* **Task material**
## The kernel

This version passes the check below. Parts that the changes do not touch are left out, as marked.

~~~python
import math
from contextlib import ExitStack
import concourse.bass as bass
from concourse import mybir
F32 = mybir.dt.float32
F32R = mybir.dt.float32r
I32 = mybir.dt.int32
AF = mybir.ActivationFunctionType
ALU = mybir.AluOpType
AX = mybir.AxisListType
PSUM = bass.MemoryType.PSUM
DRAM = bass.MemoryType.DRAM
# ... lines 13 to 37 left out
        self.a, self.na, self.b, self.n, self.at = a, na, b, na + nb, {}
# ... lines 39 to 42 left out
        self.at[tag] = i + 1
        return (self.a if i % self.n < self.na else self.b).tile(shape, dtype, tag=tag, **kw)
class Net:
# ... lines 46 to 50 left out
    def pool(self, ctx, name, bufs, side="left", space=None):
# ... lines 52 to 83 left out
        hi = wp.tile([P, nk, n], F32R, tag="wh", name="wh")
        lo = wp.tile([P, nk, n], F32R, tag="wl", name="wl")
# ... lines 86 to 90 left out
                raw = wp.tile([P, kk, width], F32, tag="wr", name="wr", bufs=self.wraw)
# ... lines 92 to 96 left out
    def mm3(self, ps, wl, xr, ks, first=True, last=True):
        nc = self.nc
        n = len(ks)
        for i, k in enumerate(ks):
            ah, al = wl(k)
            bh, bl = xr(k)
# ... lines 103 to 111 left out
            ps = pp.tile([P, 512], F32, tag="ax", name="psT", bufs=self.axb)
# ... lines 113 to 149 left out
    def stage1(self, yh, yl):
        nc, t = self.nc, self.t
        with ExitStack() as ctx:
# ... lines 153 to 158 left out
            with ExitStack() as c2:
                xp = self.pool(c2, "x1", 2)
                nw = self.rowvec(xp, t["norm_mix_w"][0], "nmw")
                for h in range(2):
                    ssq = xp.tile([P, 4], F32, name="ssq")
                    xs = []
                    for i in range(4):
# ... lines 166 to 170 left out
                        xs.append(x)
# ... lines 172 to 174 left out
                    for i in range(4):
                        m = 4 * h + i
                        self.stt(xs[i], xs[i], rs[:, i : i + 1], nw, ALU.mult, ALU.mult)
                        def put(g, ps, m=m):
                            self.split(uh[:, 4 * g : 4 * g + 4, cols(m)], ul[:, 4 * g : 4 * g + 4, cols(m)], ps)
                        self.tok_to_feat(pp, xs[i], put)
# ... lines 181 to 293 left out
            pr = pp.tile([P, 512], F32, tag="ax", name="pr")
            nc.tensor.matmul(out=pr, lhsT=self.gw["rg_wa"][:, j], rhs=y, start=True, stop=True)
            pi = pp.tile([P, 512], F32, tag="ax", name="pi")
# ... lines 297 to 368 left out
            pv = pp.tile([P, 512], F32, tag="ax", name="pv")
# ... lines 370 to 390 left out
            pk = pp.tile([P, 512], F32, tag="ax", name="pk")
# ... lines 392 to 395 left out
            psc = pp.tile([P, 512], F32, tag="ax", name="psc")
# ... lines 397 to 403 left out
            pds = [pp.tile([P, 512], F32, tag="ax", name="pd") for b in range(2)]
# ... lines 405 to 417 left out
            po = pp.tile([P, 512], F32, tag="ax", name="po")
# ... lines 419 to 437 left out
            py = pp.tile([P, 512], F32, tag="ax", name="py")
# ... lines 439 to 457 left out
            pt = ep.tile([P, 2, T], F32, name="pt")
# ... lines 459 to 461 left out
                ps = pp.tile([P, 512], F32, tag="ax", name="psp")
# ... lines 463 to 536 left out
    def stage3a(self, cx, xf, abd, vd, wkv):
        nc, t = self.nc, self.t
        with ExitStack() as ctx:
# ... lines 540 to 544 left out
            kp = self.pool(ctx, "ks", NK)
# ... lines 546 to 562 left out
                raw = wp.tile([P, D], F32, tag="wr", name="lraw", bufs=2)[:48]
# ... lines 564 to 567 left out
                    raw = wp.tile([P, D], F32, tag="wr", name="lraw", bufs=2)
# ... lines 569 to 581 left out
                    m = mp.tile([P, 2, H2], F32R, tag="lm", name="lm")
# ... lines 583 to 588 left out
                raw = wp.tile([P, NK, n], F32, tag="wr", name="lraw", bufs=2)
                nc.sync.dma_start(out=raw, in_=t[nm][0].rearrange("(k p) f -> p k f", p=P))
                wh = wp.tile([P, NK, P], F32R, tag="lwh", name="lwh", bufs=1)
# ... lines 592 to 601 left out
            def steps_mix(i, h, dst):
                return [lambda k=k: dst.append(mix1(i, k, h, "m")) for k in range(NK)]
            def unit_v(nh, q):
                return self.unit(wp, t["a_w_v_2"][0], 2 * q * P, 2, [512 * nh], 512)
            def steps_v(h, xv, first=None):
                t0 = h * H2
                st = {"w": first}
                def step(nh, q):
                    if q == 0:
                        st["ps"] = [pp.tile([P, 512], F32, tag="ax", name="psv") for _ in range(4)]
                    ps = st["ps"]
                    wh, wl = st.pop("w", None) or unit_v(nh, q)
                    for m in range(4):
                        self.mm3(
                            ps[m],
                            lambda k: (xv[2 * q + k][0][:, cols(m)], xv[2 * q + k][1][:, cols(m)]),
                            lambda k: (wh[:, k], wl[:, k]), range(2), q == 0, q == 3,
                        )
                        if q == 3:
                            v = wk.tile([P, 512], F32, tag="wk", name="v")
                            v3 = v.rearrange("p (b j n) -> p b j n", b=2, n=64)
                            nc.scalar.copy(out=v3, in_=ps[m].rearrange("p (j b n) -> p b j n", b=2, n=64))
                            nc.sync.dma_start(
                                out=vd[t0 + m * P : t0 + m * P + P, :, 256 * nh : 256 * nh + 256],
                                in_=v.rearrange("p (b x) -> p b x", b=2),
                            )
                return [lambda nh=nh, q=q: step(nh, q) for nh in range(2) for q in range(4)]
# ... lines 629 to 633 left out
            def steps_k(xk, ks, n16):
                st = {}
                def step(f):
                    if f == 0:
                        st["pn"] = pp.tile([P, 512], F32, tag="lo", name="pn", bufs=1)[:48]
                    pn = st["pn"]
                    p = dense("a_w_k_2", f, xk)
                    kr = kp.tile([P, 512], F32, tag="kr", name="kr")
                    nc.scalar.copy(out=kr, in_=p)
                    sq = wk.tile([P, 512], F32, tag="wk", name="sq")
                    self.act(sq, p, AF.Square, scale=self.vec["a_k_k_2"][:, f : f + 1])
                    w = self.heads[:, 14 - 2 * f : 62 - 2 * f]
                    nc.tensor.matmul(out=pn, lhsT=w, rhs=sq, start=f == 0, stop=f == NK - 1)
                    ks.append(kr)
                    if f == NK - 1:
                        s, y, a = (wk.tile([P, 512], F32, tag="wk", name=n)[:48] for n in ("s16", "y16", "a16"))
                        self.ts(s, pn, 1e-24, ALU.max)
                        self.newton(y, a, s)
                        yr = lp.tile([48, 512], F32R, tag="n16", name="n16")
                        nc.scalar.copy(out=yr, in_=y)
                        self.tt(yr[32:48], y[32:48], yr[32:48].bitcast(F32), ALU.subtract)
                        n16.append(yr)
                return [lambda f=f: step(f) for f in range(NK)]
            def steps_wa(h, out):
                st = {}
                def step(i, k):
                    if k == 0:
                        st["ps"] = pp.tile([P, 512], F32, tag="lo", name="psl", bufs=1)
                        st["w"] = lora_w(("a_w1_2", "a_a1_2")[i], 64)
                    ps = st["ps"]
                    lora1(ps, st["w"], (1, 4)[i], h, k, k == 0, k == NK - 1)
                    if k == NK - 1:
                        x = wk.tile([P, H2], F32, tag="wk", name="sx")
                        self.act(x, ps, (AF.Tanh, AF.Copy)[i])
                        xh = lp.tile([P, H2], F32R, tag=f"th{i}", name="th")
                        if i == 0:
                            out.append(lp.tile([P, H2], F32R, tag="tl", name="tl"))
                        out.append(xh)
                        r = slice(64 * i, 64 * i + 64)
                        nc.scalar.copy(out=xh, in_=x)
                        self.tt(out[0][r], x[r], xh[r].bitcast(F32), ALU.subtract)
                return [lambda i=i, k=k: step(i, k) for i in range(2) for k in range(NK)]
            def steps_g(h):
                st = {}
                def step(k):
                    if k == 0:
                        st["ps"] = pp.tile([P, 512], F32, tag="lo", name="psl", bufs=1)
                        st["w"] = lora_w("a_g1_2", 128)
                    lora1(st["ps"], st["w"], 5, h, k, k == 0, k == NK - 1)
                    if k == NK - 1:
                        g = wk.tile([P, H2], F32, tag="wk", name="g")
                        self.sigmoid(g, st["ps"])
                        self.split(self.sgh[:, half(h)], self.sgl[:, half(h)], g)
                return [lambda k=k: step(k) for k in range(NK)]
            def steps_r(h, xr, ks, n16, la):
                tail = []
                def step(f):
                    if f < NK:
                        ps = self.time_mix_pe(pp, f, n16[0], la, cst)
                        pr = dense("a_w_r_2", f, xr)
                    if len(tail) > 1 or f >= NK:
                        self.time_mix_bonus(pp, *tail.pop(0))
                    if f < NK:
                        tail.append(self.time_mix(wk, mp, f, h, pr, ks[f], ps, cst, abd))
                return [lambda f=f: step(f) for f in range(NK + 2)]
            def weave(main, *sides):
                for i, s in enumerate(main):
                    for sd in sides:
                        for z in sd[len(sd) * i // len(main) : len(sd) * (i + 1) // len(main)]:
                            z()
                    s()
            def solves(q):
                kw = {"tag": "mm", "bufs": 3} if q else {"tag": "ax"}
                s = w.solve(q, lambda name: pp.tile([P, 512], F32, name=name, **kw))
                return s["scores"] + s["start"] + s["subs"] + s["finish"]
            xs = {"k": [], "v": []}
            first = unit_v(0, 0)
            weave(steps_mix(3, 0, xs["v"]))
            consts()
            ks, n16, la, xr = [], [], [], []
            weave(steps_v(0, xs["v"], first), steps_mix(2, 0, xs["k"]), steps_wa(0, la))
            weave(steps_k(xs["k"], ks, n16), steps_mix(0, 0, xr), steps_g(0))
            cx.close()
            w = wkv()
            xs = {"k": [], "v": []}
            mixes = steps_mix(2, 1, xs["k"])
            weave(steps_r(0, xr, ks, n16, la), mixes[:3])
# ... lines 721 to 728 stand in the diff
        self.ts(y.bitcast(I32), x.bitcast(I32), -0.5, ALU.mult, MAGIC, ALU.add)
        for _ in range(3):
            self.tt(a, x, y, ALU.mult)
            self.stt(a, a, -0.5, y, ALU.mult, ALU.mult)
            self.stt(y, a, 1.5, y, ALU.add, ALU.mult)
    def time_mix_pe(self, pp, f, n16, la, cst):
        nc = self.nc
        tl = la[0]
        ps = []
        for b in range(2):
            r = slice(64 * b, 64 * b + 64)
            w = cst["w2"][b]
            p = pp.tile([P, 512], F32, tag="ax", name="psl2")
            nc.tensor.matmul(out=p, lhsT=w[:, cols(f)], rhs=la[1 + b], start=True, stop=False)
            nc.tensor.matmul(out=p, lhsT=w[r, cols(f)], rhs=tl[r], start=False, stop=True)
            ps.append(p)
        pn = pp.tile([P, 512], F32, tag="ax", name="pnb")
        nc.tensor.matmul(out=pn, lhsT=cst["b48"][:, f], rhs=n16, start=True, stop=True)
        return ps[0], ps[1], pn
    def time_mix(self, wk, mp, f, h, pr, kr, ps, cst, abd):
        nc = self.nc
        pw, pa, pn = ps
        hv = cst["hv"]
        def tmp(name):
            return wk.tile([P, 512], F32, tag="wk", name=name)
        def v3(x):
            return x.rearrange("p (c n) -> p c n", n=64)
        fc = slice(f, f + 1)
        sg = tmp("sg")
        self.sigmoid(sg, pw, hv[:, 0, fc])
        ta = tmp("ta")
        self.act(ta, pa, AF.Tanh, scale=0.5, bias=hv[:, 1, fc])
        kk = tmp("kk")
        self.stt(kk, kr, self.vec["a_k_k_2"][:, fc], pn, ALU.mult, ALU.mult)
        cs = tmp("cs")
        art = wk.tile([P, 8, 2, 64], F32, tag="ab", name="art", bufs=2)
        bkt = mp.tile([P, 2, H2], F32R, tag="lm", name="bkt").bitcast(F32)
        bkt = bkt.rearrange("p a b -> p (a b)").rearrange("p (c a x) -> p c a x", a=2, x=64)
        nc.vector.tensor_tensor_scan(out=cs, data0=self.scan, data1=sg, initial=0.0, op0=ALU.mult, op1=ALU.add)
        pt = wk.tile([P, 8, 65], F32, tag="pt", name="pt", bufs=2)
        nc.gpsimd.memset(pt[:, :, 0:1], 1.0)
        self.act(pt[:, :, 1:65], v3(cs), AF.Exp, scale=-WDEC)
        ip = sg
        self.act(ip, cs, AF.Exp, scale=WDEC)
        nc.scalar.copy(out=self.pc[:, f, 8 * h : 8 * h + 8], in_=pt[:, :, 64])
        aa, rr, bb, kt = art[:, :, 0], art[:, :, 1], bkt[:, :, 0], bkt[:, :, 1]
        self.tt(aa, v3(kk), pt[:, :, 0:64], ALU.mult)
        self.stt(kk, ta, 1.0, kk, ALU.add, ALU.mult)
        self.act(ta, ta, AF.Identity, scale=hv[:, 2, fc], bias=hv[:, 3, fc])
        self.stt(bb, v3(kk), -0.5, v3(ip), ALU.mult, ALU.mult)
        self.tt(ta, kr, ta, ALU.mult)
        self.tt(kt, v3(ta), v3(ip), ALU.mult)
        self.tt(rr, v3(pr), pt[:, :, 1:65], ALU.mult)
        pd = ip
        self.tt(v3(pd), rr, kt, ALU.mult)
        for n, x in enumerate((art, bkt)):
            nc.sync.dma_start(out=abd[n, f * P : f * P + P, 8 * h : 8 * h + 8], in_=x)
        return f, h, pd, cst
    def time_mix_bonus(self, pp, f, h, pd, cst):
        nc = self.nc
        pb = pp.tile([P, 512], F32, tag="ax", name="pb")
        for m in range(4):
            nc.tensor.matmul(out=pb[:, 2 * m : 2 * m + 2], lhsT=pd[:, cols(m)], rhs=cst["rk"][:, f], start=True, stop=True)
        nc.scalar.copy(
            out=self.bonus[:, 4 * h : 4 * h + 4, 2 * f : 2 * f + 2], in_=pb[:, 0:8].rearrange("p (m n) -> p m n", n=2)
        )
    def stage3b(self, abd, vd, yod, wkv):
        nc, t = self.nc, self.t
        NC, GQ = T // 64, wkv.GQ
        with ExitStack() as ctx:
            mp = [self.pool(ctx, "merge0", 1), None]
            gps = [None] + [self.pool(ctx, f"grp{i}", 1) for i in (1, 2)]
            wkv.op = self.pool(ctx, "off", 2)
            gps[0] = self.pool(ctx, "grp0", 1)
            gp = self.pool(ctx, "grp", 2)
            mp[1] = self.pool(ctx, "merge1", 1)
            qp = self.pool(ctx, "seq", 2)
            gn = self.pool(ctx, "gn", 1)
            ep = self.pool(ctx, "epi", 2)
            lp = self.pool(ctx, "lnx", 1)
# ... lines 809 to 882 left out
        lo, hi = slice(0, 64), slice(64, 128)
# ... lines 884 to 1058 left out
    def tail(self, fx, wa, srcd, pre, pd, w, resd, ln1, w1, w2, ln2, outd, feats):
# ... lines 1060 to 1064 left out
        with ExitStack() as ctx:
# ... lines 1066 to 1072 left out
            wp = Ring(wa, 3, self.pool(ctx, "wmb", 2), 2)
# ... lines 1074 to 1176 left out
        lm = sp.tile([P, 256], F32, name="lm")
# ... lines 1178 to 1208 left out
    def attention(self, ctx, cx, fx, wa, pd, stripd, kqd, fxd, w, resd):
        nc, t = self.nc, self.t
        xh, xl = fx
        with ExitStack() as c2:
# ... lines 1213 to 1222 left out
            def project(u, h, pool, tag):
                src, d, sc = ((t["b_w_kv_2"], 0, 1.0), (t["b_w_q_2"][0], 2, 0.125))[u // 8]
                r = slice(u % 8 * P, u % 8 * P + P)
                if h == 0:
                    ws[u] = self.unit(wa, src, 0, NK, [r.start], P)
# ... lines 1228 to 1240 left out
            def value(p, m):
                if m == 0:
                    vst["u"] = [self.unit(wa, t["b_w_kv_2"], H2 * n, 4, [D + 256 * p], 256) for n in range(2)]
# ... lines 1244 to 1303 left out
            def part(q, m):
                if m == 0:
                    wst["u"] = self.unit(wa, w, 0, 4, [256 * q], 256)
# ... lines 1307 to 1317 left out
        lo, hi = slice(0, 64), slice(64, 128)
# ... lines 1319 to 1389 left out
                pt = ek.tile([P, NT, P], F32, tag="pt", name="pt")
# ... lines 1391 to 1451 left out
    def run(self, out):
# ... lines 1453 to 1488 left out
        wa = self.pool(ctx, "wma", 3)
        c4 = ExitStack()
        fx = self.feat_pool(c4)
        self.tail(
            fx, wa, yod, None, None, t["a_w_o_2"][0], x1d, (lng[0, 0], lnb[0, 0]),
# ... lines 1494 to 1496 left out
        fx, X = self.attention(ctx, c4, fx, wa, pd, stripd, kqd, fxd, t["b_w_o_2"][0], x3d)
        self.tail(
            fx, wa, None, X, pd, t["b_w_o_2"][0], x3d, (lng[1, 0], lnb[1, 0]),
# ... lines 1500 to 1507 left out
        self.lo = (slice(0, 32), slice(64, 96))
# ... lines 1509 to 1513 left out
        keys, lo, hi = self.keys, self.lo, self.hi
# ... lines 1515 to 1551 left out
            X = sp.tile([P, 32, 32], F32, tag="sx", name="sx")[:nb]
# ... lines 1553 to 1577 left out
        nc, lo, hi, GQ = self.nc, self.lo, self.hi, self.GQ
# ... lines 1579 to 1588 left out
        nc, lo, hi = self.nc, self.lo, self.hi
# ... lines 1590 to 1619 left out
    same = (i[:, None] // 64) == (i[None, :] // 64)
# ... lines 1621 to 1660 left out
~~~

* **Your goal**
Begin with the line holding "# ... lines 1515 to 1551 left out" and end with the last line of the material. Write out those lines exactly, and only those.

* **Exercise output**
# ... lines 1515 to 1551 left out
            X = sp.tile([P, 32, 32], F32, tag="sx", name="sx")[:nb]
# ... lines 1553 to 1577 left out
        nc, lo, hi, GQ = self.nc, self.lo, self.hi, self.GQ
# ... lines 1579 to 1588 left out
        nc, lo, hi = self.nc, self.lo, self.hi
# ... lines 1590 to 1619 left out
    same = (i[:, None] // 64) == (i[None, :] // 64)
# ... lines 1621 to 1660 left out
~~~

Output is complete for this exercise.